-- Supplied entries follows --

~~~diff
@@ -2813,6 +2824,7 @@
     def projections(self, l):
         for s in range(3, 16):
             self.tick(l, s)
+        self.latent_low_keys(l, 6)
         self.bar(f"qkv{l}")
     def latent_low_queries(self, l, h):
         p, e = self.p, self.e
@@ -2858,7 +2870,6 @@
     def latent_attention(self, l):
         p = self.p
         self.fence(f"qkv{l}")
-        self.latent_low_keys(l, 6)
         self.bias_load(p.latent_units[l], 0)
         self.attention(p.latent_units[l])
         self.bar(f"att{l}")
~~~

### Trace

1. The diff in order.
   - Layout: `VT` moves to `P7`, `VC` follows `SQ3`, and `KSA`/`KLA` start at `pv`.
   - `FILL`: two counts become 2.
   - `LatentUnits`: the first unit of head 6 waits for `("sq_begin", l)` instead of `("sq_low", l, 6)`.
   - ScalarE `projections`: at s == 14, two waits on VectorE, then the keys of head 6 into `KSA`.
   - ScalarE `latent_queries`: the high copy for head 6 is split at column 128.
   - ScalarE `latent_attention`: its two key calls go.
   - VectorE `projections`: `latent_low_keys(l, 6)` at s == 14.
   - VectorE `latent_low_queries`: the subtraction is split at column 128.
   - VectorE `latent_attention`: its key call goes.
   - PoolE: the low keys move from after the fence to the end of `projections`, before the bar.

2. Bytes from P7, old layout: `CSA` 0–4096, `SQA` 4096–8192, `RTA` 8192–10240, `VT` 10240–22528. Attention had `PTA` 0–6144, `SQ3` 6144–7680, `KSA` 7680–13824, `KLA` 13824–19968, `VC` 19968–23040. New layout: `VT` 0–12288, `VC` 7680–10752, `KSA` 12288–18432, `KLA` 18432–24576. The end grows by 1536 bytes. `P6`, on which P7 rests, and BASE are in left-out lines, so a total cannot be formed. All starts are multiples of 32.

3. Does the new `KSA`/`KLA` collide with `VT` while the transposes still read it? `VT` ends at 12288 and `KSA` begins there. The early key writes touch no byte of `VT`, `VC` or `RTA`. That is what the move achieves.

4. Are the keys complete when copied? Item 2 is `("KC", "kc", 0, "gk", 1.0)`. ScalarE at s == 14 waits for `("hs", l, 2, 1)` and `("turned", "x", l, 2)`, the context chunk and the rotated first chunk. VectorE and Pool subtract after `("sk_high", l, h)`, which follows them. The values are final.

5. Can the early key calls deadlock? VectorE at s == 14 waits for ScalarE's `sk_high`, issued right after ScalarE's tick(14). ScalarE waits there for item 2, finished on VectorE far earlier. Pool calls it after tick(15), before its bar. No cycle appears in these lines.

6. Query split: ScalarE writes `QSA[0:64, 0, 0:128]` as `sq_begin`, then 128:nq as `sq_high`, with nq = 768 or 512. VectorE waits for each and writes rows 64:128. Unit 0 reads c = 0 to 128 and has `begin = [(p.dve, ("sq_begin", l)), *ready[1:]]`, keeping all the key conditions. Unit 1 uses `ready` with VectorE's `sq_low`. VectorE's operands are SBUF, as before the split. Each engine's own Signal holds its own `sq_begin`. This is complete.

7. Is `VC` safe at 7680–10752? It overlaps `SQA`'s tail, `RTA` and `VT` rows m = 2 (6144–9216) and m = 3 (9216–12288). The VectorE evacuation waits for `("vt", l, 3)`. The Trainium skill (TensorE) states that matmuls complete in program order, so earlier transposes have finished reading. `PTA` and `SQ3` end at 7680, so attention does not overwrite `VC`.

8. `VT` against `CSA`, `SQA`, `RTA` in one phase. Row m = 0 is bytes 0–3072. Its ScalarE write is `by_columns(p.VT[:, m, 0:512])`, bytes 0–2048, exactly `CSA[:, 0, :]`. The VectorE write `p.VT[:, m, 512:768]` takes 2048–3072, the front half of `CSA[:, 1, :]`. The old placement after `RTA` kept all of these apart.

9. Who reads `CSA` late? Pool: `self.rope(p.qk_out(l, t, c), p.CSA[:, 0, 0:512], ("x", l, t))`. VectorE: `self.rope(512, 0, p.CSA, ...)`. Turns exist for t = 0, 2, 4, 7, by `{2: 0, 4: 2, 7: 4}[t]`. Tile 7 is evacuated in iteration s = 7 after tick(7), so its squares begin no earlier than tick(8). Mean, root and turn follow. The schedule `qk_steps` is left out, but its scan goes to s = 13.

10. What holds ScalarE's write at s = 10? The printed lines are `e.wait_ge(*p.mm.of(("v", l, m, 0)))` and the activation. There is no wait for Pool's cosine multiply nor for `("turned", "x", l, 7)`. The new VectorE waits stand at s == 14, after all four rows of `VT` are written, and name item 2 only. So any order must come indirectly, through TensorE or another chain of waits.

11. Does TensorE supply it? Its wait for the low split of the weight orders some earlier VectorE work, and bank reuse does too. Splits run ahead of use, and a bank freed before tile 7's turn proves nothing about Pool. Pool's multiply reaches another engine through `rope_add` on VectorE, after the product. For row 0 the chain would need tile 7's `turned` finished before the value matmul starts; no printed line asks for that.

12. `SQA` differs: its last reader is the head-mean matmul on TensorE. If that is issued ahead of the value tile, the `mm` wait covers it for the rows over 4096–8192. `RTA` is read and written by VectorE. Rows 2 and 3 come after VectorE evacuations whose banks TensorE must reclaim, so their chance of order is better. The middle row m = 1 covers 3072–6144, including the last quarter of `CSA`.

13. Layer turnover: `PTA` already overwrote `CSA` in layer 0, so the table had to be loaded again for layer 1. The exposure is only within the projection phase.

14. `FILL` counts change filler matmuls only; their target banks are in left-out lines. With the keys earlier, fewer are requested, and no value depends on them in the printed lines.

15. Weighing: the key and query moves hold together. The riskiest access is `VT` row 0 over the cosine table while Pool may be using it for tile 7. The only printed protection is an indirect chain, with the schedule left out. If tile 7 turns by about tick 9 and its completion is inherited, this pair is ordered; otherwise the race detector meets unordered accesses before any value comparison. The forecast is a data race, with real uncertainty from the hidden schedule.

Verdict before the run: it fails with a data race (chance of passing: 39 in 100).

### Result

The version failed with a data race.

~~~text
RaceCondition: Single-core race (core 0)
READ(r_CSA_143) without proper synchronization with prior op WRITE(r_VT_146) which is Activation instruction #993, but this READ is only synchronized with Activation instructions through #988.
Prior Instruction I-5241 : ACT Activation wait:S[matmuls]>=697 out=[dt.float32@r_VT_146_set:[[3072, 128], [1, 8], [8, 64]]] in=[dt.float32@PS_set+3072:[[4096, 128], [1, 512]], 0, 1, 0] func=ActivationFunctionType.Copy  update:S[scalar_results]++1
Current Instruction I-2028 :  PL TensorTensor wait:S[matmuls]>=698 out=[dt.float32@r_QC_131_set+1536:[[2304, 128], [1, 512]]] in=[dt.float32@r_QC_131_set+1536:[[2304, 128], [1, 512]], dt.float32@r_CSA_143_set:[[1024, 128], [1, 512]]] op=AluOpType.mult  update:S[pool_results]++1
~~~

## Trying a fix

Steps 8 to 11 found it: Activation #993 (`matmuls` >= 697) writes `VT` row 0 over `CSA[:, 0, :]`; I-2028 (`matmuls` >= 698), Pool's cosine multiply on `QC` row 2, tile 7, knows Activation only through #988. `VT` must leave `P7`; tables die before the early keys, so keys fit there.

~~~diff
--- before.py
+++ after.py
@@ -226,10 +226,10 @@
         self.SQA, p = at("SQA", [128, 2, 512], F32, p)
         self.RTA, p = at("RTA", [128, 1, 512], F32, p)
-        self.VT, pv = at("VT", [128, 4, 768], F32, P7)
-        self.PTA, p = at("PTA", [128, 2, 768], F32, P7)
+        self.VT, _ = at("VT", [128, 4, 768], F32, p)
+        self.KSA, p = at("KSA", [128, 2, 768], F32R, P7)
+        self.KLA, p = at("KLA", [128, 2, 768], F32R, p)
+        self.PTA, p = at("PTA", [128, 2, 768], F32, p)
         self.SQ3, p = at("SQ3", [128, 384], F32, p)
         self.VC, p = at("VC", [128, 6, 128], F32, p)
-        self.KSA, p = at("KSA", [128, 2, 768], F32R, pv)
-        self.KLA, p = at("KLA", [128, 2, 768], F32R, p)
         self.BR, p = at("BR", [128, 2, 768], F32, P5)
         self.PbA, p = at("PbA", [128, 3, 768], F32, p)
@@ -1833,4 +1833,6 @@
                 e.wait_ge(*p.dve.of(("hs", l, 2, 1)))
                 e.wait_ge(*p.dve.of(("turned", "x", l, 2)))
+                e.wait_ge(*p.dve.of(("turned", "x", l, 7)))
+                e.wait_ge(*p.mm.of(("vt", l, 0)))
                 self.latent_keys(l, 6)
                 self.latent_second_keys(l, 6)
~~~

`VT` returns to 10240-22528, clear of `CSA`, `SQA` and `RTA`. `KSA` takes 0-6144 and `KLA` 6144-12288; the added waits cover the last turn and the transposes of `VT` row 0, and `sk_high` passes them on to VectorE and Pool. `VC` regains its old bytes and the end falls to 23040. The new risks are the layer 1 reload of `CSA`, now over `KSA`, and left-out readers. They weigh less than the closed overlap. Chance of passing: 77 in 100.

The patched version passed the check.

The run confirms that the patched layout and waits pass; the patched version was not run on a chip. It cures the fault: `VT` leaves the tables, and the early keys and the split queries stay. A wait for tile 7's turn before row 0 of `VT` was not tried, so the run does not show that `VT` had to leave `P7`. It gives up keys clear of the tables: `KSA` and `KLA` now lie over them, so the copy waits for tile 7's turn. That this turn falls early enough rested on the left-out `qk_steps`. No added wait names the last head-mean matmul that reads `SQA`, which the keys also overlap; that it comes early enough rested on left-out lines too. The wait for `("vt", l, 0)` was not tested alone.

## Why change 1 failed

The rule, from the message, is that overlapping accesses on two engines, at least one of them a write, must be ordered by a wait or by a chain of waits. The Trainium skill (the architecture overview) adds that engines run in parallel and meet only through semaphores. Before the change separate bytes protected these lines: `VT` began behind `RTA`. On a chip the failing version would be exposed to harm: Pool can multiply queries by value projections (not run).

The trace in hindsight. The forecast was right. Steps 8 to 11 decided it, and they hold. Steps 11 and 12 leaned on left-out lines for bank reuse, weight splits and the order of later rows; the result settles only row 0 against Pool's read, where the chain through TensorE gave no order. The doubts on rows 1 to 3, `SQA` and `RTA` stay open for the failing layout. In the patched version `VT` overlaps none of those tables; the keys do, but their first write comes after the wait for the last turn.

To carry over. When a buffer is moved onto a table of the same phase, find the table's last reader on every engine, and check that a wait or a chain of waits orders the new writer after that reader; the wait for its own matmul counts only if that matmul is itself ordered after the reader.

-- Supplied entries concluded --

- [Activity]: In the listing above, locate the line containing "the printed lines." and the line containing "READ(r_CSA_143) without proper", then transcribe both and every line between them verbatim.

- [Exercise result]:
14. `FILL` counts change filler matmuls only; their target banks are in left-out lines. With the keys earlier, fewer are requested, and no value depends on them in the printed lines.

15. Weighing: the key and query moves hold together. The riskiest access is `VT` row 0 over the cosine table while Pool may be using it for tile 7. The only printed protection is an indirect chain, with the schedule left out. If tile 7 turns by about tick 9 and its completion is inherited, this pair is ordered; otherwise the race detector meets unordered accesses before any value comparison. The forecast is a data race, with real uncertainty from the hidden schedule.

Verdict before the run: it fails with a data race (chance of passing: 39 in 100).

### Result

The version failed with a data race.

~~~text
RaceCondition: Single-core race (core 0)
READ(r_CSA_143) without proper synchronization with prior op WRITE(r_VT_146) which is Activation instruction #993, but this READ is only synchronized with Activation instructions through #988.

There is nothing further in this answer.